- **What is expected**:
Find how many lines in the entries below carry the word "place" and answer with only that figure.

Stored data entries:
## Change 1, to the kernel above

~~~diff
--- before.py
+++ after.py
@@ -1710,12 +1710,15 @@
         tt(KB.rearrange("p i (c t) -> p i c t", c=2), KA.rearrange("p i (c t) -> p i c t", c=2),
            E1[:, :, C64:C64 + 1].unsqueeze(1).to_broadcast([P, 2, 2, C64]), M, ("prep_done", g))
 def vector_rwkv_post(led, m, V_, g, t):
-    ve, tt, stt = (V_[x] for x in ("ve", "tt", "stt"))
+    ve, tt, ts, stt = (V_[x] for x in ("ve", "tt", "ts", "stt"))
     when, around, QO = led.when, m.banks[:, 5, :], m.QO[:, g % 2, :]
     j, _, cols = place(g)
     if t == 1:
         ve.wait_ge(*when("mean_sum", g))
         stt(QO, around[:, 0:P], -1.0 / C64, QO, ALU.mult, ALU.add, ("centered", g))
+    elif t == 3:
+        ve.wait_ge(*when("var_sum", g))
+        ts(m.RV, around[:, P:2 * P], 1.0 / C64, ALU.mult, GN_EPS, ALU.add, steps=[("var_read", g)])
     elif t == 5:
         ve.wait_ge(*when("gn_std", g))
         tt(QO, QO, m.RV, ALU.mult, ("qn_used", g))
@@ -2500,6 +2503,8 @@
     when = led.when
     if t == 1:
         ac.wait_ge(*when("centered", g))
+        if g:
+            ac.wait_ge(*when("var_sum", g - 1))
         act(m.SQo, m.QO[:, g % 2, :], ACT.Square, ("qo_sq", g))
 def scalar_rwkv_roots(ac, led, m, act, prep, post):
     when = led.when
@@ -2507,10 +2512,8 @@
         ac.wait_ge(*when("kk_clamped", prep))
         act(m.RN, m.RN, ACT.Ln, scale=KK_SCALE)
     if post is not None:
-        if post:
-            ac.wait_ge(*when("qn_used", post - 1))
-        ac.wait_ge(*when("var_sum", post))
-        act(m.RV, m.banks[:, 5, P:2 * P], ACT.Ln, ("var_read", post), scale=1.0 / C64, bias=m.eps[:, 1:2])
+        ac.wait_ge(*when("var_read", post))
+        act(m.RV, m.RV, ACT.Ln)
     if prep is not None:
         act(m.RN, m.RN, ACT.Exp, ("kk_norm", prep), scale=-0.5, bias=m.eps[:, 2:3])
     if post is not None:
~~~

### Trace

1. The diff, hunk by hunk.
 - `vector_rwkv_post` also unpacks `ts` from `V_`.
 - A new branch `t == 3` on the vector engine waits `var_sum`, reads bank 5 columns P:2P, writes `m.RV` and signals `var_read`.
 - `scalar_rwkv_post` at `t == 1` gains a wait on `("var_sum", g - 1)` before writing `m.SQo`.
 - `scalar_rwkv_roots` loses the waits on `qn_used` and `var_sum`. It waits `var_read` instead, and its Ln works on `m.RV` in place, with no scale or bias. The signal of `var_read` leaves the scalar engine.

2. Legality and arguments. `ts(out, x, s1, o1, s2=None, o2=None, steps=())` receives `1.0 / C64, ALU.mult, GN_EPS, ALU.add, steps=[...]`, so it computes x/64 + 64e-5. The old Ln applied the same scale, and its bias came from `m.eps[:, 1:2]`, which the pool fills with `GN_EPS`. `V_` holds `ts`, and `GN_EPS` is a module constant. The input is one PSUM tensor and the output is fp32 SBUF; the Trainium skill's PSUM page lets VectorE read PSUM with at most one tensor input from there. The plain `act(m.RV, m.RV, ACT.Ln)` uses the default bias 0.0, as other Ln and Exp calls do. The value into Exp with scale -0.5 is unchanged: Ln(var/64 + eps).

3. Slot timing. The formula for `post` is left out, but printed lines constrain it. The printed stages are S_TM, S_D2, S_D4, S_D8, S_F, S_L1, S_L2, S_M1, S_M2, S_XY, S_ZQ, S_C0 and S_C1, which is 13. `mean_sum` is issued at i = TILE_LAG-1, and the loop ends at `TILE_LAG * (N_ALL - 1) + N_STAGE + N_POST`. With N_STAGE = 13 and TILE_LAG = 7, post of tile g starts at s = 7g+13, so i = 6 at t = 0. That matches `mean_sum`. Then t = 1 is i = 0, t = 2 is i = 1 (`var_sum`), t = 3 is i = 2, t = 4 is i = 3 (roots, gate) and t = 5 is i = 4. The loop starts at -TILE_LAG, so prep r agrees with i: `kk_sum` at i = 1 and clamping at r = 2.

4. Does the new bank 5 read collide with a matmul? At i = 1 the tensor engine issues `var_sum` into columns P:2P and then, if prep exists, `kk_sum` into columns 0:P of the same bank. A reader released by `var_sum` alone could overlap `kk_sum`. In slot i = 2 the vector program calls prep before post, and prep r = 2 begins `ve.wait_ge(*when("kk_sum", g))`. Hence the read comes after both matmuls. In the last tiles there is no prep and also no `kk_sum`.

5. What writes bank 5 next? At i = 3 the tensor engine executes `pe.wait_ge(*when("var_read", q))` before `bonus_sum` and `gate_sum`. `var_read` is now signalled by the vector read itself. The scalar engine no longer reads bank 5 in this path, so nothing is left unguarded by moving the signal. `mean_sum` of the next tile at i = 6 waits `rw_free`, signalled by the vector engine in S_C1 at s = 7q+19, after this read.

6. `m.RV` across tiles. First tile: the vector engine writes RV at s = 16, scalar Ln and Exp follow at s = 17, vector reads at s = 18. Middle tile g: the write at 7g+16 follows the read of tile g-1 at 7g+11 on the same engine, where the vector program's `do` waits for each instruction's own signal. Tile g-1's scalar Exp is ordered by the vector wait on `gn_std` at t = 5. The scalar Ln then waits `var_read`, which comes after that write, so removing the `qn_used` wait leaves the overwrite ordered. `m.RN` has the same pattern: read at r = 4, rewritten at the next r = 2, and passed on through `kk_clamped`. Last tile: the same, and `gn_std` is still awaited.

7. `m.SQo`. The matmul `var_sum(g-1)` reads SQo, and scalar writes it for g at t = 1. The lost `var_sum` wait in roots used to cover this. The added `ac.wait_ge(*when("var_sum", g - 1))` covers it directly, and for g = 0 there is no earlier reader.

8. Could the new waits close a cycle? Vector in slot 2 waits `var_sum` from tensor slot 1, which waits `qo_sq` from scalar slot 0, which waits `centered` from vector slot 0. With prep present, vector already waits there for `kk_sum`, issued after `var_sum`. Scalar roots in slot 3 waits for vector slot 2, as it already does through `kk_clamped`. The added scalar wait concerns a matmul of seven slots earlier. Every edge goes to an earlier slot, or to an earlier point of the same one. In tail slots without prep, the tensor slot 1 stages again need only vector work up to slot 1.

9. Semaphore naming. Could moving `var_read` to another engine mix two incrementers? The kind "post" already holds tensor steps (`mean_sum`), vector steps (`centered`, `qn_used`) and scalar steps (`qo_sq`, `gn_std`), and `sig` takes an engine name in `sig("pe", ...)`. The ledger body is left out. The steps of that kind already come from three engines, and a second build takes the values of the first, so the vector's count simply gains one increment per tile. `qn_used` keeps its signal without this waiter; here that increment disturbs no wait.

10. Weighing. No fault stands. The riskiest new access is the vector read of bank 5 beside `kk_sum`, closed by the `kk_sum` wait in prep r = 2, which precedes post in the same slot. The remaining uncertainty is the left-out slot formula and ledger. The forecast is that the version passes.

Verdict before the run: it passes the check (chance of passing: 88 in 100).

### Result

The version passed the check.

- **Result below**:
2